PROBLEM STATEMENT
Show the lines below that contain the string "events".
RECORDS PROVIDED START
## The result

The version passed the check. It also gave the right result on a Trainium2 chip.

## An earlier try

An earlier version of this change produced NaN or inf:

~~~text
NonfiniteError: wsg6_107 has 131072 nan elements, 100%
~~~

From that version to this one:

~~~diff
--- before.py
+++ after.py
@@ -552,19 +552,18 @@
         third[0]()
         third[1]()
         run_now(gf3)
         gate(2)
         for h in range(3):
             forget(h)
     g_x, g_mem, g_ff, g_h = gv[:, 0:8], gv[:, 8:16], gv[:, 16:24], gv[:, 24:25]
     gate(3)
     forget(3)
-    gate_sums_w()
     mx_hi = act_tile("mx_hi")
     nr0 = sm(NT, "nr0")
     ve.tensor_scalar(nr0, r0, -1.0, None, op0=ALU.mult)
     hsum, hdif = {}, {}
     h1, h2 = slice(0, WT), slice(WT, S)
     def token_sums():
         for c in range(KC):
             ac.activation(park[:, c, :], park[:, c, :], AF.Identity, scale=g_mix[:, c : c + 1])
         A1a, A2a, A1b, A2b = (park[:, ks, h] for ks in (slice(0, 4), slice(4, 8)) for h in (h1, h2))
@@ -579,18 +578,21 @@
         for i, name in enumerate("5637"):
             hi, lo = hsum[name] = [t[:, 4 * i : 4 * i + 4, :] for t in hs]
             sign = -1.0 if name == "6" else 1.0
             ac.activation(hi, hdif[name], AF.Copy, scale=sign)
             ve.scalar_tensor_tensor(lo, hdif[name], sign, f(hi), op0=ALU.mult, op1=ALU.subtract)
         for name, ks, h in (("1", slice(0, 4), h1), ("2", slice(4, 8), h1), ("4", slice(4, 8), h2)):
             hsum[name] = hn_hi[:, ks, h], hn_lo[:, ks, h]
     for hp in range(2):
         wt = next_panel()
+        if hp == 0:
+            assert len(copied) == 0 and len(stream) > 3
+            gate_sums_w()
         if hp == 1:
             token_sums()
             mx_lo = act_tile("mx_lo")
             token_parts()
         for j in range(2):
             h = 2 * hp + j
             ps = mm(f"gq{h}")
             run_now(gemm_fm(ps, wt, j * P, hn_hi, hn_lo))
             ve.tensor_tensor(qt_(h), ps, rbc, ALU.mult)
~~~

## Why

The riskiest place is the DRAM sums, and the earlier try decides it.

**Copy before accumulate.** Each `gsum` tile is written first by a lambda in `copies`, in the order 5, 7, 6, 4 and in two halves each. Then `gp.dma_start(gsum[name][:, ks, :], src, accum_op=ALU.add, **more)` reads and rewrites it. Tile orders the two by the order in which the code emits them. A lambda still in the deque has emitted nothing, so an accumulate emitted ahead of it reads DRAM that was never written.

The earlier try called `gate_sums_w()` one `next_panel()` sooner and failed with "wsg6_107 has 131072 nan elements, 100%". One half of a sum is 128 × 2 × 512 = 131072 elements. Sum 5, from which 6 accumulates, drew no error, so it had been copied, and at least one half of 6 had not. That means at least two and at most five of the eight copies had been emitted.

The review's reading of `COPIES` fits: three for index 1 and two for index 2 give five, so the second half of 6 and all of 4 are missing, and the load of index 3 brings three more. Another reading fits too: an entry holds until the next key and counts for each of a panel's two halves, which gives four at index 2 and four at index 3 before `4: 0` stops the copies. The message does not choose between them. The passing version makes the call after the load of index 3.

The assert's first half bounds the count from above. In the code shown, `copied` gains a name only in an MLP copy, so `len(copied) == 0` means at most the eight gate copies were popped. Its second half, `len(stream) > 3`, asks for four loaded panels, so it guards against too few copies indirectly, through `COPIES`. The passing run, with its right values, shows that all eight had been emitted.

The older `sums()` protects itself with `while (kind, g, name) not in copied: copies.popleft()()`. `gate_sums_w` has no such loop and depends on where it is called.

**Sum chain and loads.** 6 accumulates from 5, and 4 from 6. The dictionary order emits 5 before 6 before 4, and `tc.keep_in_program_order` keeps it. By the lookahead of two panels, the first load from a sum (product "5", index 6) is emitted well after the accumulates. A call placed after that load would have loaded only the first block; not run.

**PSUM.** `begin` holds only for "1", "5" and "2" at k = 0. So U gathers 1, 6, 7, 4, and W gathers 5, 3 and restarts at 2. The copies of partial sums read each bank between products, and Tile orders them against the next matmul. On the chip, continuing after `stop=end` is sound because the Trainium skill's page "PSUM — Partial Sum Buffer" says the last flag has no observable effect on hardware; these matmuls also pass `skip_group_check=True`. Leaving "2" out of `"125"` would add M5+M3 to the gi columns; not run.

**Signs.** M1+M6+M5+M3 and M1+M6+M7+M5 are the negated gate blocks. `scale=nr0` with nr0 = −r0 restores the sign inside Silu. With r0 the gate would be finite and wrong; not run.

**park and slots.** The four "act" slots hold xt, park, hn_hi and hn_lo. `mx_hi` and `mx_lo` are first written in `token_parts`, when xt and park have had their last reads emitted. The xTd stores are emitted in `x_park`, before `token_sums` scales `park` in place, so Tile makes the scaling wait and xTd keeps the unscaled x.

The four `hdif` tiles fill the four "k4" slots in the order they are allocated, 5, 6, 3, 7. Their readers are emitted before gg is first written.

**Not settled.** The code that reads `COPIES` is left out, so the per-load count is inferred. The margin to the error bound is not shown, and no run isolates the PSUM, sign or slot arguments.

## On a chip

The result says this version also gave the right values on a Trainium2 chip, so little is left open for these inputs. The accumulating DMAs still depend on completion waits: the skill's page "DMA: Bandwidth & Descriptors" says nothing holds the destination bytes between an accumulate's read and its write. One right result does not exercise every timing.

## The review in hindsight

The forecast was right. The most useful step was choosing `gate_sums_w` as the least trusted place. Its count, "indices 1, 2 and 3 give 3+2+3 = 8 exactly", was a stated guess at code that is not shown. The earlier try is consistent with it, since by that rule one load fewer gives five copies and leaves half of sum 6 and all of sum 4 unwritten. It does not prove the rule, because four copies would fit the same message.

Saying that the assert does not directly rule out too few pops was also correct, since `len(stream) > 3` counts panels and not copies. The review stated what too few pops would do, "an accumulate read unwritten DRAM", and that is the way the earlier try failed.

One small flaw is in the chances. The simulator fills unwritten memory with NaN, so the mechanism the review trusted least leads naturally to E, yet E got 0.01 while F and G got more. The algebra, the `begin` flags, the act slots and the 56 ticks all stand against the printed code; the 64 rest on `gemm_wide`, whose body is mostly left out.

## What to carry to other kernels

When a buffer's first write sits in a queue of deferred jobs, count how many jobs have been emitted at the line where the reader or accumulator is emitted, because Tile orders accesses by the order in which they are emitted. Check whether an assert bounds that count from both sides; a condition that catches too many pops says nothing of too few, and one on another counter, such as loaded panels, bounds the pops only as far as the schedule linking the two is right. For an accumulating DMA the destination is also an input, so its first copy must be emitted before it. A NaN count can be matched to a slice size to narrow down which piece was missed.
RECORDS PROVIDED END
RECORDS PROVIDED START
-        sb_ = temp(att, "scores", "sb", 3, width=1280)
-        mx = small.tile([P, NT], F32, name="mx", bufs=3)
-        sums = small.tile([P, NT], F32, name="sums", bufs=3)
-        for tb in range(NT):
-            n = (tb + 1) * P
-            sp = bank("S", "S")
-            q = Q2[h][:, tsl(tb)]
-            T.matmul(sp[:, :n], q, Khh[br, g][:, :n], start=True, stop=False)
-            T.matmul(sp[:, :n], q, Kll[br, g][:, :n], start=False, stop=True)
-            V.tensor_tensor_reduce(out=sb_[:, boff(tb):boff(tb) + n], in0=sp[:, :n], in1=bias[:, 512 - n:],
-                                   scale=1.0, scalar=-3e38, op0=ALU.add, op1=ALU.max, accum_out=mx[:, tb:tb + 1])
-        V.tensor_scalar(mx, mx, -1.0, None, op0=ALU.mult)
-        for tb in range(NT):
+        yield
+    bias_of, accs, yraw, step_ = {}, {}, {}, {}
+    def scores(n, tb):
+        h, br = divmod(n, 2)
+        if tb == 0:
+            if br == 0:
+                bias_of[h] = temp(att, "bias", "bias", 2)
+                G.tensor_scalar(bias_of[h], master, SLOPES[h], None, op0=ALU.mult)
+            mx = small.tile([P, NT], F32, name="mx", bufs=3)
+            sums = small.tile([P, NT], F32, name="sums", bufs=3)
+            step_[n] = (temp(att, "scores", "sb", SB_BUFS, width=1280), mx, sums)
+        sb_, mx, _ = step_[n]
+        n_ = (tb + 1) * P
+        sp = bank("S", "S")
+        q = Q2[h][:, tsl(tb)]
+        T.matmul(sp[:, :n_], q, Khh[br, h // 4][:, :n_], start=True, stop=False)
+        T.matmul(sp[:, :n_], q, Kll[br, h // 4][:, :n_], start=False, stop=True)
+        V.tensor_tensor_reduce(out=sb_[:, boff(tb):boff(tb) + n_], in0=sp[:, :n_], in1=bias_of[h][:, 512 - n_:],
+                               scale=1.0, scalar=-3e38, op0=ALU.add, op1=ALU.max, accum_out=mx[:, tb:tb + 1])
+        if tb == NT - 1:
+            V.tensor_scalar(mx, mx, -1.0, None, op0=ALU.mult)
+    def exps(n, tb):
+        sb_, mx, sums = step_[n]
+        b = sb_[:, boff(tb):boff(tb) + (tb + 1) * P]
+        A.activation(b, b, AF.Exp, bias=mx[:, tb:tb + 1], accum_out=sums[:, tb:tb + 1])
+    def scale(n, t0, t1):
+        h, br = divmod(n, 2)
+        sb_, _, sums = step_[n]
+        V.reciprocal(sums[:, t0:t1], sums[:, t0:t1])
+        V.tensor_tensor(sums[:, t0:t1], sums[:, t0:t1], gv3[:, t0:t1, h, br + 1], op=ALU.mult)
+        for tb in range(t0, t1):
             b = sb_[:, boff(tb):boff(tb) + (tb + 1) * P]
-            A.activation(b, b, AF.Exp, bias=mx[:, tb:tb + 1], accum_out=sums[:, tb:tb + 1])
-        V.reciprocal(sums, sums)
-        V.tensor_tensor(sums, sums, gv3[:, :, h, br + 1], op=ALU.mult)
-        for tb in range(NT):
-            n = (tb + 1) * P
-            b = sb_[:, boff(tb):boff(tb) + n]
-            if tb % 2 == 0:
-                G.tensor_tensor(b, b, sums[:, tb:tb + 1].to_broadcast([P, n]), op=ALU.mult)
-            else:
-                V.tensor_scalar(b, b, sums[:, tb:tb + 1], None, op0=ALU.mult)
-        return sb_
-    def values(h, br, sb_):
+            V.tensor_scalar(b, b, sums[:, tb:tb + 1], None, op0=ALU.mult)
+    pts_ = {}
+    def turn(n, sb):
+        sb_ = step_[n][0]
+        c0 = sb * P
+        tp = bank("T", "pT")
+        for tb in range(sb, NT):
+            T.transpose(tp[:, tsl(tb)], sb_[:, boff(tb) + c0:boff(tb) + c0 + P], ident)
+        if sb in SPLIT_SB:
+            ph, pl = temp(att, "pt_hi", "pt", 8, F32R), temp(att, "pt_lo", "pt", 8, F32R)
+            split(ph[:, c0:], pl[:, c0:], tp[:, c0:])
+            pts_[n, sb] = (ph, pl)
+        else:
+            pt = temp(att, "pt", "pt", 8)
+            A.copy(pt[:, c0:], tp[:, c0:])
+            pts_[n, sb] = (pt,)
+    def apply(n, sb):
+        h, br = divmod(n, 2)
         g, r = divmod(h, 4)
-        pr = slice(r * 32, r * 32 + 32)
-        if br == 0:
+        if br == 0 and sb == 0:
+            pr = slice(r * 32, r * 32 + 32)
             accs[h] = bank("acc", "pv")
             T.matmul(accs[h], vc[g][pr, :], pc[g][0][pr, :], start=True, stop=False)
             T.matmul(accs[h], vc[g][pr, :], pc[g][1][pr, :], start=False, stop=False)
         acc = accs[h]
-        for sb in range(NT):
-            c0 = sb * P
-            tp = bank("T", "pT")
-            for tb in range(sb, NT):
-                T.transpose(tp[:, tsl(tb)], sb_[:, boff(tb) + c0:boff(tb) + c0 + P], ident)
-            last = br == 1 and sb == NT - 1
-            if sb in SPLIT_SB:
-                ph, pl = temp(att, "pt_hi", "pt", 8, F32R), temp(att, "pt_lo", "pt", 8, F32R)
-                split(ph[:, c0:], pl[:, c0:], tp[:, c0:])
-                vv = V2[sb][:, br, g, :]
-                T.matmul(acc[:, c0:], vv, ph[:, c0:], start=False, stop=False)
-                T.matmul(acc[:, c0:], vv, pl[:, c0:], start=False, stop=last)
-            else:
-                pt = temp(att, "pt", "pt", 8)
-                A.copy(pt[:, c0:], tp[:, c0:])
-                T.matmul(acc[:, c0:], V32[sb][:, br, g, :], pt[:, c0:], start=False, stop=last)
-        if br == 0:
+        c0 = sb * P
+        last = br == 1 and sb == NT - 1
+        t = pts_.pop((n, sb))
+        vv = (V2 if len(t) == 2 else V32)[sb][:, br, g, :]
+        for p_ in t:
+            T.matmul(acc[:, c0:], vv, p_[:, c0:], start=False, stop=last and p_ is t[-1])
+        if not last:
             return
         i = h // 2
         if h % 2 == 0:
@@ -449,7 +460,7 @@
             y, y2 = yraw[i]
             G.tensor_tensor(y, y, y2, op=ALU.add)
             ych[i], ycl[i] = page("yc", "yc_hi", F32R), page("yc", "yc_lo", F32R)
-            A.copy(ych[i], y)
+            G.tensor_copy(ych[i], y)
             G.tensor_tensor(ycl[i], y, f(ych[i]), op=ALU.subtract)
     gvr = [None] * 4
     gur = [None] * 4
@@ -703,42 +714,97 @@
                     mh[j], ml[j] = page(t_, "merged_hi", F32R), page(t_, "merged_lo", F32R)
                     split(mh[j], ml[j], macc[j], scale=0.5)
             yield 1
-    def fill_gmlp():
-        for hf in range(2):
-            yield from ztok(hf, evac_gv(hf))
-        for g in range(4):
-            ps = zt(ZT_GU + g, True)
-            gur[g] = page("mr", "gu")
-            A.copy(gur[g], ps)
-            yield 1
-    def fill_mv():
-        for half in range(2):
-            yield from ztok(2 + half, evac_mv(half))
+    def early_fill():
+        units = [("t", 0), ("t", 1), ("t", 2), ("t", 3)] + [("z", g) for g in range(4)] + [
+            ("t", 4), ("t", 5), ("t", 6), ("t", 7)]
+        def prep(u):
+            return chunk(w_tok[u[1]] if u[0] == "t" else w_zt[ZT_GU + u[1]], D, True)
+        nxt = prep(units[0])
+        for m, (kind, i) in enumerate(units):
RECORDS PROVIDED END
RECORDS PROVIDED START
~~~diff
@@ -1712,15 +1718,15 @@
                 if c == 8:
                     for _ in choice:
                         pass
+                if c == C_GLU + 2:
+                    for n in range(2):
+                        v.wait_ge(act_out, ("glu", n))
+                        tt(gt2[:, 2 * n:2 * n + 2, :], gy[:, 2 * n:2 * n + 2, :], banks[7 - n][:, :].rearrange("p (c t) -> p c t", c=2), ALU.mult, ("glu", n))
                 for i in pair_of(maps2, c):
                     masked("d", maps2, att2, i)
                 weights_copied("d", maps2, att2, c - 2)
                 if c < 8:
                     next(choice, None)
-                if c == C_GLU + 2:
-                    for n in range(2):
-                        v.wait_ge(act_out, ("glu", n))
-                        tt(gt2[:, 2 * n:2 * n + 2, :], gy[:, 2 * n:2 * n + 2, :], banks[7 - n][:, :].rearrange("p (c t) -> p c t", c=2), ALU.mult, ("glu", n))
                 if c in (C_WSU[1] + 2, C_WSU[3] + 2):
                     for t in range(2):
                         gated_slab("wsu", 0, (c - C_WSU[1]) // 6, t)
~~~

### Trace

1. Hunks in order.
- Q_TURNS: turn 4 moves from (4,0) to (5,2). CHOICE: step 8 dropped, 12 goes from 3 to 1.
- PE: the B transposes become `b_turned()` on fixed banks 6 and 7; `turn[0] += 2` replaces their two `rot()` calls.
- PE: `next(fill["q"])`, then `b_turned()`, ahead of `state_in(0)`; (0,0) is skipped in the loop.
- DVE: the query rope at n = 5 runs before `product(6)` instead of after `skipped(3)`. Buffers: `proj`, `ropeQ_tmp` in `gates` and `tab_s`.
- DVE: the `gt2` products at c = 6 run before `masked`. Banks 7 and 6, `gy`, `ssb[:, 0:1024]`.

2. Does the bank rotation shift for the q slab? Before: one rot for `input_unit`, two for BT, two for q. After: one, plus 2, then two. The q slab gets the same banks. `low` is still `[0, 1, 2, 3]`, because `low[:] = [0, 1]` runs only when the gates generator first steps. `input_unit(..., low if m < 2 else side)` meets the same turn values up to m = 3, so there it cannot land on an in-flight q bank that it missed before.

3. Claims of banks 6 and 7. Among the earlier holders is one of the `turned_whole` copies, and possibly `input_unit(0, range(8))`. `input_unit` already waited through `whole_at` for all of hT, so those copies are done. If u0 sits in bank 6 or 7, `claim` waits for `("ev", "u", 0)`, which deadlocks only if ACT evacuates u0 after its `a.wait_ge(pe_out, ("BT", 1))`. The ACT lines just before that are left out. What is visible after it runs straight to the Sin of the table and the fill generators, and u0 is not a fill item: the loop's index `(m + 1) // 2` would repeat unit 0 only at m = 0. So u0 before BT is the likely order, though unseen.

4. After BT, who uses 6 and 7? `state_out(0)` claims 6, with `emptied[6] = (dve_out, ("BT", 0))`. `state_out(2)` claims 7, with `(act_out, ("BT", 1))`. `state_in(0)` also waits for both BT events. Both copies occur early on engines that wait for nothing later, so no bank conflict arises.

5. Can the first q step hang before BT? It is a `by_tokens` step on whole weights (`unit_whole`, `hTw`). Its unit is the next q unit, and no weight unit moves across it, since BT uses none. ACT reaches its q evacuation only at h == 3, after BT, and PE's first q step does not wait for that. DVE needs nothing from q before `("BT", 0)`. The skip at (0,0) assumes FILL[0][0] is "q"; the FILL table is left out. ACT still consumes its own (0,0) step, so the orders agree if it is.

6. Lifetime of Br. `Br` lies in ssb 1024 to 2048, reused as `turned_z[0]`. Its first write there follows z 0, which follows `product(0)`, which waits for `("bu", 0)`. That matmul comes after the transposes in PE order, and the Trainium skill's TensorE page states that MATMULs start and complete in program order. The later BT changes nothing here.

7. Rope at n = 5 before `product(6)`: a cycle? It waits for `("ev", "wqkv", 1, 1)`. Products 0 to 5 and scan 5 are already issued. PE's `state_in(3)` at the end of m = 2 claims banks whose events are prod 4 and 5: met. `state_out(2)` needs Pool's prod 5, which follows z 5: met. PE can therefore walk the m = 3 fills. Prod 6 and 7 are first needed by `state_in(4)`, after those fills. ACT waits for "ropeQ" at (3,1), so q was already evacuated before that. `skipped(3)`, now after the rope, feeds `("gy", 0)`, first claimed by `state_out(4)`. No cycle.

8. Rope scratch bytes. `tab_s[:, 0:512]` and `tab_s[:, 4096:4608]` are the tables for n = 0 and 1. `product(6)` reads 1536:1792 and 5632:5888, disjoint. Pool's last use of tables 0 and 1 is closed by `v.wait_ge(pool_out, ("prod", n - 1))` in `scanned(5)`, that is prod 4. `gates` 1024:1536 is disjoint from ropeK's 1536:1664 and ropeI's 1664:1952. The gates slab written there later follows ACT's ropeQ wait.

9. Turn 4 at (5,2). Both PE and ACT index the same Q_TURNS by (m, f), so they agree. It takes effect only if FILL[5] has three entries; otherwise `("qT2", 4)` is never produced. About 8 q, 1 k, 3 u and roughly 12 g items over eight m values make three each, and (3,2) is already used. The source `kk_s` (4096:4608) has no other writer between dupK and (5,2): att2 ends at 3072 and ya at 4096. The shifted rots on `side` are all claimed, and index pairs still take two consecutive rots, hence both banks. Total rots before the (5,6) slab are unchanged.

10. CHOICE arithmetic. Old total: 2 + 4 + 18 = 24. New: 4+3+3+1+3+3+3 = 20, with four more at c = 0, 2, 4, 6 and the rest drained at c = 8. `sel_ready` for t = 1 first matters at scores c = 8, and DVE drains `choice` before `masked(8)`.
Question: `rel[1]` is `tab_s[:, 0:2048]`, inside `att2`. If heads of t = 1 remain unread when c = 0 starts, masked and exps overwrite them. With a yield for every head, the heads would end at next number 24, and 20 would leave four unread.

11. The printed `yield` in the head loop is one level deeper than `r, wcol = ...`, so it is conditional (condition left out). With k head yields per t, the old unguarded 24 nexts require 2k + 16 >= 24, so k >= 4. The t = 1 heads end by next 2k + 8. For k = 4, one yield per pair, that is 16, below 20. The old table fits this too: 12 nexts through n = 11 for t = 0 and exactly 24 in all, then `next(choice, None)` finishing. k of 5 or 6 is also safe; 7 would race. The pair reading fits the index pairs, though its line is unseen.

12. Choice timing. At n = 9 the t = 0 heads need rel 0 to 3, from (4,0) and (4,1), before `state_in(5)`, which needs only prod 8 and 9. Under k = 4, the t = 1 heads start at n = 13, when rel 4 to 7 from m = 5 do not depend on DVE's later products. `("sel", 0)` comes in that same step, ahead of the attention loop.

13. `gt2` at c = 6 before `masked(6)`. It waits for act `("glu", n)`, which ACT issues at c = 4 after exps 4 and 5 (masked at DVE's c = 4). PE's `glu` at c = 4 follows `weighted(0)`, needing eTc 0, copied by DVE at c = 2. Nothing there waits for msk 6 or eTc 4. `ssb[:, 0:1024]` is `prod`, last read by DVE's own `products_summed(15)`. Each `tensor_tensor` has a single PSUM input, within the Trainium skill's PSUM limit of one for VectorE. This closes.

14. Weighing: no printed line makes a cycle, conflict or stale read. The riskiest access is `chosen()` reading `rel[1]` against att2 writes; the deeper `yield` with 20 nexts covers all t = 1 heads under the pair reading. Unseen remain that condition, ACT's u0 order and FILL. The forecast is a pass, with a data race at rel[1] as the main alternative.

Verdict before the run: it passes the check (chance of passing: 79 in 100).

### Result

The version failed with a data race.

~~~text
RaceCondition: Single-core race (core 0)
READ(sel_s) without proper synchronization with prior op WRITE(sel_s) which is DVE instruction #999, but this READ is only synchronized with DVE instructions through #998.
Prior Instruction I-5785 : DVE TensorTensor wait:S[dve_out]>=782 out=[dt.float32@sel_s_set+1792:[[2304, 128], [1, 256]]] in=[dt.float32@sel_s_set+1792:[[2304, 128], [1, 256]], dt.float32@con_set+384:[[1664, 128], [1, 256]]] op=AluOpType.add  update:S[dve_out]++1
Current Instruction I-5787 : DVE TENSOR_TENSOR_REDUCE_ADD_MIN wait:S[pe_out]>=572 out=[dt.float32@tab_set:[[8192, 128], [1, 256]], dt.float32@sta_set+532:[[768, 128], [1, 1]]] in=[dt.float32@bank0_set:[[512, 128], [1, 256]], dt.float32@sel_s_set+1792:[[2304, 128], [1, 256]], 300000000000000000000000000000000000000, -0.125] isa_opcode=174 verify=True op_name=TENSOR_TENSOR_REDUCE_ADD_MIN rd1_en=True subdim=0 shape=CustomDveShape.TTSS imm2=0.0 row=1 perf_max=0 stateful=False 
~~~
RECORDS PROVIDED END
EXERCISE OUTPUT
4. After BT, who uses 6 and 7? `state_out(0)` claims 6, with `emptied[6] = (dve_out, ("BT", 0))`. `state_out(2)` claims 7, with `(act_out, ("BT", 1))`. `state_in(0)` also waits for both BT events. Both copies occur early on engines that wait for nothing later, so no bank conflict arises.
7. Rope at n = 5 before `product(6)`: a cycle? It waits for `("ev", "wqkv", 1, 1)`. Products 0 to 5 and scan 5 are already issued. PE's `state_in(3)` at the end of m = 2 claims banks whose events are prod 4 and 5: met. `state_out(2)` needs Pool's prod 5, which follows z 5: met. PE can therefore walk the m = 3 fills. Prod 6 and 7 are first needed by `state_in(4)`, after those fills. ACT waits for "ropeQ" at (3,1), so q was already evacuated before that. `skipped(3)`, now after the rope, feeds `("gy", 0)`, first claimed by `state_out(4)`. No cycle.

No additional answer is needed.